Material for the task: Begin

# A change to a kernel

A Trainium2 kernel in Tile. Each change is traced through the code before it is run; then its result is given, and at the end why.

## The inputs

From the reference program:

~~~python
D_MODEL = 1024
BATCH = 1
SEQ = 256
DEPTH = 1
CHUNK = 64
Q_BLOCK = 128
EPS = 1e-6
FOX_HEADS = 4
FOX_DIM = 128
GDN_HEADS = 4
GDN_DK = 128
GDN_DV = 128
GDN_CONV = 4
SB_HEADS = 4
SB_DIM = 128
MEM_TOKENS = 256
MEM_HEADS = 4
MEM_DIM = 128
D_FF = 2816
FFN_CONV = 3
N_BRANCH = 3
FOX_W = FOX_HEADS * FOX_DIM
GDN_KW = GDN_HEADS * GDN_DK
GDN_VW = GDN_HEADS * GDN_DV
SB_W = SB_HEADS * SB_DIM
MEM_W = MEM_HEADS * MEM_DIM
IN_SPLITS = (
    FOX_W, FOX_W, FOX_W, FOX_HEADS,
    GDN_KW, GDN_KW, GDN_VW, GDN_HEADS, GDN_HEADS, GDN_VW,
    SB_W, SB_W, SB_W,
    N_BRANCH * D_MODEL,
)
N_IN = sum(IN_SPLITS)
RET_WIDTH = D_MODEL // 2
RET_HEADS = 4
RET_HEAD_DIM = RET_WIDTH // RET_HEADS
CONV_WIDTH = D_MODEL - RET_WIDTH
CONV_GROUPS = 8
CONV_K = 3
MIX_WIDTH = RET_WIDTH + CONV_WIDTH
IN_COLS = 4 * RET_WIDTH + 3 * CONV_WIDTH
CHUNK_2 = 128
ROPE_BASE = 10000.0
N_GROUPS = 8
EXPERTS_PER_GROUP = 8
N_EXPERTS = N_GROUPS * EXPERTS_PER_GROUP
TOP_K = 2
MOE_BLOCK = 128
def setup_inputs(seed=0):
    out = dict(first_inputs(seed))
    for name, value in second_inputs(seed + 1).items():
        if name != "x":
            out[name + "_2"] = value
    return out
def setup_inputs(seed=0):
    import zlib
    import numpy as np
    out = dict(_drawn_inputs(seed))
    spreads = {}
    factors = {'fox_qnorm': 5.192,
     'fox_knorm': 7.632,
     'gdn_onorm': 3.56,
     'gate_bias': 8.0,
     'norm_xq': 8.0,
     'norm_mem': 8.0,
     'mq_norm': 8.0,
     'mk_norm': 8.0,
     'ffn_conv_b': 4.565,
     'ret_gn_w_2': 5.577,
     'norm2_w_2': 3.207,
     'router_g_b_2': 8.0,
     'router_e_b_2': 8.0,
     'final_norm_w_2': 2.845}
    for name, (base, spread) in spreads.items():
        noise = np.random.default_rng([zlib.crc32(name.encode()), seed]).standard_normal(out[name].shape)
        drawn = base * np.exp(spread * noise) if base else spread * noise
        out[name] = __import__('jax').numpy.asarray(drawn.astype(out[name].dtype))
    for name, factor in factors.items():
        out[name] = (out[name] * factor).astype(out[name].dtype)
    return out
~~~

Material for the task: End

> _Exercise details_
An exact copy of every record above is needed. Write it out word for word.

> _Exercise output_
# A change to a kernel

A Trainium2 kernel in Tile. Each change is traced through the code before it is run; then its result is given, and at the end why.

## The inputs

From the reference program:

~~~python
D_MODEL = 1024
BATCH = 1
SEQ = 256
DEPTH = 1
CHUNK = 64
Q_BLOCK = 128
EPS = 1e-6
FOX_HEADS = 4
FOX_DIM = 128
GDN_HEADS = 4
GDN_DK = 128
GDN_DV = 128
GDN_CONV = 4
SB_HEADS = 4
SB_DIM = 128
MEM_TOKENS = 256
MEM_HEADS = 4
MEM_DIM = 128
D_FF = 2816
FFN_CONV = 3
N_BRANCH = 3
FOX_W = FOX_HEADS * FOX_DIM
GDN_KW = GDN_HEADS * GDN_DK
GDN_VW = GDN_HEADS * GDN_DV
SB_W = SB_HEADS * SB_DIM
MEM_W = MEM_HEADS * MEM_DIM
IN_SPLITS = (
    FOX_W, FOX_W, FOX_W, FOX_HEADS,
    GDN_KW, GDN_KW, GDN_VW, GDN_HEADS, GDN_HEADS, GDN_VW,
    SB_W, SB_W, SB_W,
    N_BRANCH * D_MODEL,
)
N_IN = sum(IN_SPLITS)
RET_WIDTH = D_MODEL // 2
RET_HEADS = 4
RET_HEAD_DIM = RET_WIDTH // RET_HEADS
CONV_WIDTH = D_MODEL - RET_WIDTH
CONV_GROUPS = 8
CONV_K = 3
MIX_WIDTH = RET_WIDTH + CONV_WIDTH
IN_COLS = 4 * RET_WIDTH + 3 * CONV_WIDTH
CHUNK_2 = 128
ROPE_BASE = 10000.0
N_GROUPS = 8
EXPERTS_PER_GROUP = 8
N_EXPERTS = N_GROUPS * EXPERTS_PER_GROUP
TOP_K = 2
MOE_BLOCK = 128
def setup_inputs(seed=0):
    out = dict(first_inputs(seed))
    for name, value in second_inputs(seed + 1).items():
        if name != "x":
            out[name + "_2"] = value
    return out
def setup_inputs(seed=0):
    import zlib
    import numpy as np
    out = dict(_drawn_inputs(seed))
    spreads = {}
    factors = {'fox_qnorm': 5.192,
     'fox_knorm': 7.632,
     'gdn_onorm': 3.56,
     'gate_bias': 8.0,
     'norm_xq': 8.0,
     'norm_mem': 8.0,
     'mq_norm': 8.0,
     'mk_norm': 8.0,
     'ffn_conv_b': 4.565,
     'ret_gn_w_2': 5.577,
     'norm2_w_2': 3.207,
     'router_g_b_2': 8.0,
     'router_e_b_2': 8.0,
     'final_norm_w_2': 2.845}
    for name, (base, spread) in spreads.items():
        noise = np.random.default_rng([zlib.crc32(name.encode()), seed]).standard_normal(out[name].shape)
        drawn = base * np.exp(spread * noise) if base else spread * noise
        out[name] = __import__('jax').numpy.asarray(drawn.astype(out[name].dtype))
    for name, factor in factors.items():
        out[name] = (out[name] * factor).astype(out[name].dtype)
    return out
~~~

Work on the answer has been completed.